Task to carry out ::
Every line from the one with "big6 are free." to the one with "13. Is moe over", including those two, is to be copied exactly; all other lines of the entries below are left out.

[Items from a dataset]
__________
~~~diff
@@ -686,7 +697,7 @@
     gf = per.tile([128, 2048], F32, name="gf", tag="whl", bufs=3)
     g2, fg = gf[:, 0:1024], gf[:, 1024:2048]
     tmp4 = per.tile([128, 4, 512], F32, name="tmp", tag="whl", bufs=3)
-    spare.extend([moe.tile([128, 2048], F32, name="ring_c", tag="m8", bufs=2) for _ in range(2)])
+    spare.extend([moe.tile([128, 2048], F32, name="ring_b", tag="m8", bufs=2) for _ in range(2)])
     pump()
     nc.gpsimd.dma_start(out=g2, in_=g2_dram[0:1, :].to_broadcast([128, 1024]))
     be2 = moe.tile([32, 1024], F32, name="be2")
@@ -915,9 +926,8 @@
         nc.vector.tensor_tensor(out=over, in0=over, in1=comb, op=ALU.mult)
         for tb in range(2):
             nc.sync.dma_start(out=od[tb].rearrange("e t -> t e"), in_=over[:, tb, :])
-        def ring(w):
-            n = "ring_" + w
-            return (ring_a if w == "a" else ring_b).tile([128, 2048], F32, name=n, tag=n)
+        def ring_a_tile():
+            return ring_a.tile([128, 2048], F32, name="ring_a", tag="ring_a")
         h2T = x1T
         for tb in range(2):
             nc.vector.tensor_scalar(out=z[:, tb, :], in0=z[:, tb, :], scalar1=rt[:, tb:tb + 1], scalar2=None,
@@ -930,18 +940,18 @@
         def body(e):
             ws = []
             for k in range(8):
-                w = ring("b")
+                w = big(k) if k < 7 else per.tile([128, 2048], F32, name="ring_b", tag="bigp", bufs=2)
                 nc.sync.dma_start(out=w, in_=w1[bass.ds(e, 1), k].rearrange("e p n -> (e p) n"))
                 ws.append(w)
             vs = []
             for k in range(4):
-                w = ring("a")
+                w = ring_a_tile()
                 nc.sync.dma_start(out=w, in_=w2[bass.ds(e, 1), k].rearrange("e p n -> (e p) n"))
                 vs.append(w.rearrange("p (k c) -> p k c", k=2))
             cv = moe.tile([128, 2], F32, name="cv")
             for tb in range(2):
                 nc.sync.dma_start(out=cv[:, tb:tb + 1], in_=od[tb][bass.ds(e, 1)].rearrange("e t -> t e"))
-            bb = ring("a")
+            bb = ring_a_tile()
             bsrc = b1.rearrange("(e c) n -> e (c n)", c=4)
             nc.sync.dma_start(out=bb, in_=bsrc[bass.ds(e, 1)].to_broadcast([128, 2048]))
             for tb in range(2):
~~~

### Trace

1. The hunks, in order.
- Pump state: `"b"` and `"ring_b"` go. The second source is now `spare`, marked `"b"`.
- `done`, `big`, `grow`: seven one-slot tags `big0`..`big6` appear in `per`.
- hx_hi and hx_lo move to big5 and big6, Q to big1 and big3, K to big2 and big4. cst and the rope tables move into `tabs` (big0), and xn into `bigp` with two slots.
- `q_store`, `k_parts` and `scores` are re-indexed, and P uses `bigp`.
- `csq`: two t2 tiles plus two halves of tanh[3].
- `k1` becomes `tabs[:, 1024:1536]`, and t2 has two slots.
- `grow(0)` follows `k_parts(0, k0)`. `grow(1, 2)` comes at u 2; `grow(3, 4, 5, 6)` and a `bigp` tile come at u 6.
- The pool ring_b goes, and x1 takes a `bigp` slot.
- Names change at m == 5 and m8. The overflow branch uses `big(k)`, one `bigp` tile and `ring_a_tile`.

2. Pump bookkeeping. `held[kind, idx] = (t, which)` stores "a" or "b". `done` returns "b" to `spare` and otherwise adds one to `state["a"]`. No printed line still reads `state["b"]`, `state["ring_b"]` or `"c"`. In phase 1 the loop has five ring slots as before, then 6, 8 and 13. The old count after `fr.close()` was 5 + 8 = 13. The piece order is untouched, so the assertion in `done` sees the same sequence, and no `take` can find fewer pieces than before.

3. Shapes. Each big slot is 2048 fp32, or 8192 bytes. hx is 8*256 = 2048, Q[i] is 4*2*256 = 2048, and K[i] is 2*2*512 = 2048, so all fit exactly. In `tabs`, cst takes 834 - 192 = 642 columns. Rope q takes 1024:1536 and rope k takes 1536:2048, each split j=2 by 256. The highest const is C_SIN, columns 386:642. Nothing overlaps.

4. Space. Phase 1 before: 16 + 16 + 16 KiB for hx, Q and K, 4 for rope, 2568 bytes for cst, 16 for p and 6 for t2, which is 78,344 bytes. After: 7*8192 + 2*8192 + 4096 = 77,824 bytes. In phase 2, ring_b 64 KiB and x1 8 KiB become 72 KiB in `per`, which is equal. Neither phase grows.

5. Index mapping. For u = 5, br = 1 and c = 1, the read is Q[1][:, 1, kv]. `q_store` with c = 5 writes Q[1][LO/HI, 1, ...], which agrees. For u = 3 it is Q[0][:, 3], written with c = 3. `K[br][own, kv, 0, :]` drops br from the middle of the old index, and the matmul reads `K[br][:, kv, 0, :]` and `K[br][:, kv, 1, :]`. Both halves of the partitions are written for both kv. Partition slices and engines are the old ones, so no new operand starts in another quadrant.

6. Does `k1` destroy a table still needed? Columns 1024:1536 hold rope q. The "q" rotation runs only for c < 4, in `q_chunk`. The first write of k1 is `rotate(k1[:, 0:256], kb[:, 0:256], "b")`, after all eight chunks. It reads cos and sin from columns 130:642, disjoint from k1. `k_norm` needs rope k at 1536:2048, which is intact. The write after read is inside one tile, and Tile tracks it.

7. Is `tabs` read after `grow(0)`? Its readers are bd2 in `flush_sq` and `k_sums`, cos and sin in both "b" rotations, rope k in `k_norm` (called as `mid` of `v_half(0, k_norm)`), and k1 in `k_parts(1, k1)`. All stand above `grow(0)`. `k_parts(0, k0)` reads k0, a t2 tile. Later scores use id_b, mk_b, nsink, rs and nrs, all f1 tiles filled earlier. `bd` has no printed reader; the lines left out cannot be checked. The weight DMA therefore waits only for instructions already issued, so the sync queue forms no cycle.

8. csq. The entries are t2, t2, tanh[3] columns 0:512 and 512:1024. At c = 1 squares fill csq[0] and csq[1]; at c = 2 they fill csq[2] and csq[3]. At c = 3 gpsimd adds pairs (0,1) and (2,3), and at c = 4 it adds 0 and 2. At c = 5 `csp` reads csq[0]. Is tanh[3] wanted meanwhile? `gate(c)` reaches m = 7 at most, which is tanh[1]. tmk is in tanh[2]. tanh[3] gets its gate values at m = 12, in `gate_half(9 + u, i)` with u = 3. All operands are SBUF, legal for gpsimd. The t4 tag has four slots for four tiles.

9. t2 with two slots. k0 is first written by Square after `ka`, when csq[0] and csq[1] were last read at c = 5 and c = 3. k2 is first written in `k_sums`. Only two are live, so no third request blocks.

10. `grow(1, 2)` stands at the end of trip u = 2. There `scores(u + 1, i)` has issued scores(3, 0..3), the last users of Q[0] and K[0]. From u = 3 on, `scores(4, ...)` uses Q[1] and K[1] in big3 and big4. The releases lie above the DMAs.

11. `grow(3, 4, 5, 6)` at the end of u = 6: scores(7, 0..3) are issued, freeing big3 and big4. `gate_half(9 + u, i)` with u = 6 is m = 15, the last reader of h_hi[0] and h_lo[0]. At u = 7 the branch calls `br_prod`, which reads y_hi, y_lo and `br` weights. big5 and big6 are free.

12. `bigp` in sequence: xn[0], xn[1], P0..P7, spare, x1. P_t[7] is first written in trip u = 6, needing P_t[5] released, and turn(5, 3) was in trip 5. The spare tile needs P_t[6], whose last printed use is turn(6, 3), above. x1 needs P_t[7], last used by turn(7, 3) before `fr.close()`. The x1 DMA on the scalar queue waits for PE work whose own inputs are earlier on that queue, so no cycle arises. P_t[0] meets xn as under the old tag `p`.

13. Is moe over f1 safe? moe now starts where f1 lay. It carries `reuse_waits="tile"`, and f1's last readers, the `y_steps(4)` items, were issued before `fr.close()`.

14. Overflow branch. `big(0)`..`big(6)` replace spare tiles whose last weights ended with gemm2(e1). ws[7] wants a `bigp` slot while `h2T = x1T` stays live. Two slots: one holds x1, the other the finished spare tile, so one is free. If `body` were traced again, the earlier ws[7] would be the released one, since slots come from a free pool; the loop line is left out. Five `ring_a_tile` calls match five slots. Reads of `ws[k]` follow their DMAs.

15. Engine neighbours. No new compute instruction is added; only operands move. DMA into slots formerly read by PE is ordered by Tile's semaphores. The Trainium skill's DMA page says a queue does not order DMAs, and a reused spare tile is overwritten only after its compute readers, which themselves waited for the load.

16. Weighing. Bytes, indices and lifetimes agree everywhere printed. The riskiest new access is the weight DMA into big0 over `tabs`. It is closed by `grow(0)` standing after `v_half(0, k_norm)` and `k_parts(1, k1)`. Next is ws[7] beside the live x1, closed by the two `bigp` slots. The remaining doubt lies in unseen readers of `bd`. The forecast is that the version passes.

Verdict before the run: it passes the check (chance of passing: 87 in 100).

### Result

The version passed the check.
__________
Output for this exercise ::
11. `grow(3, 4, 5, 6)` at the end of u = 6: scores(7, 0..3) are issued, freeing big3 and big4. `gate_half(9 + u, i)` with u = 6 is m = 15, the last reader of h_hi[0] and h_lo[0]. At u = 7 the branch calls `br_prod`, which reads y_hi, y_lo and `br` weights. big5 and big6 are free.

12. `bigp` in sequence: xn[0], xn[1], P0..P7, spare, x1. P_t[7] is first written in trip u = 6, needing P_t[5] released, and turn(5, 3) was in trip 5. The spare tile needs P_t[6], whose last printed use is turn(6, 3), above. x1 needs P_t[7], last used by turn(7, 3) before `fr.close()`. The x1 DMA on the scalar queue waits for PE work whose own inputs are earlier on that queue, so no cycle arises. P_t[0] meets xn as under the old tag `p`.

13. Is moe over f1 safe? moe now starts where f1 lay. It carries `reuse_waits="tile"`, and f1's last readers, the `y_steps(4)` items, were issued before `fr.close()`.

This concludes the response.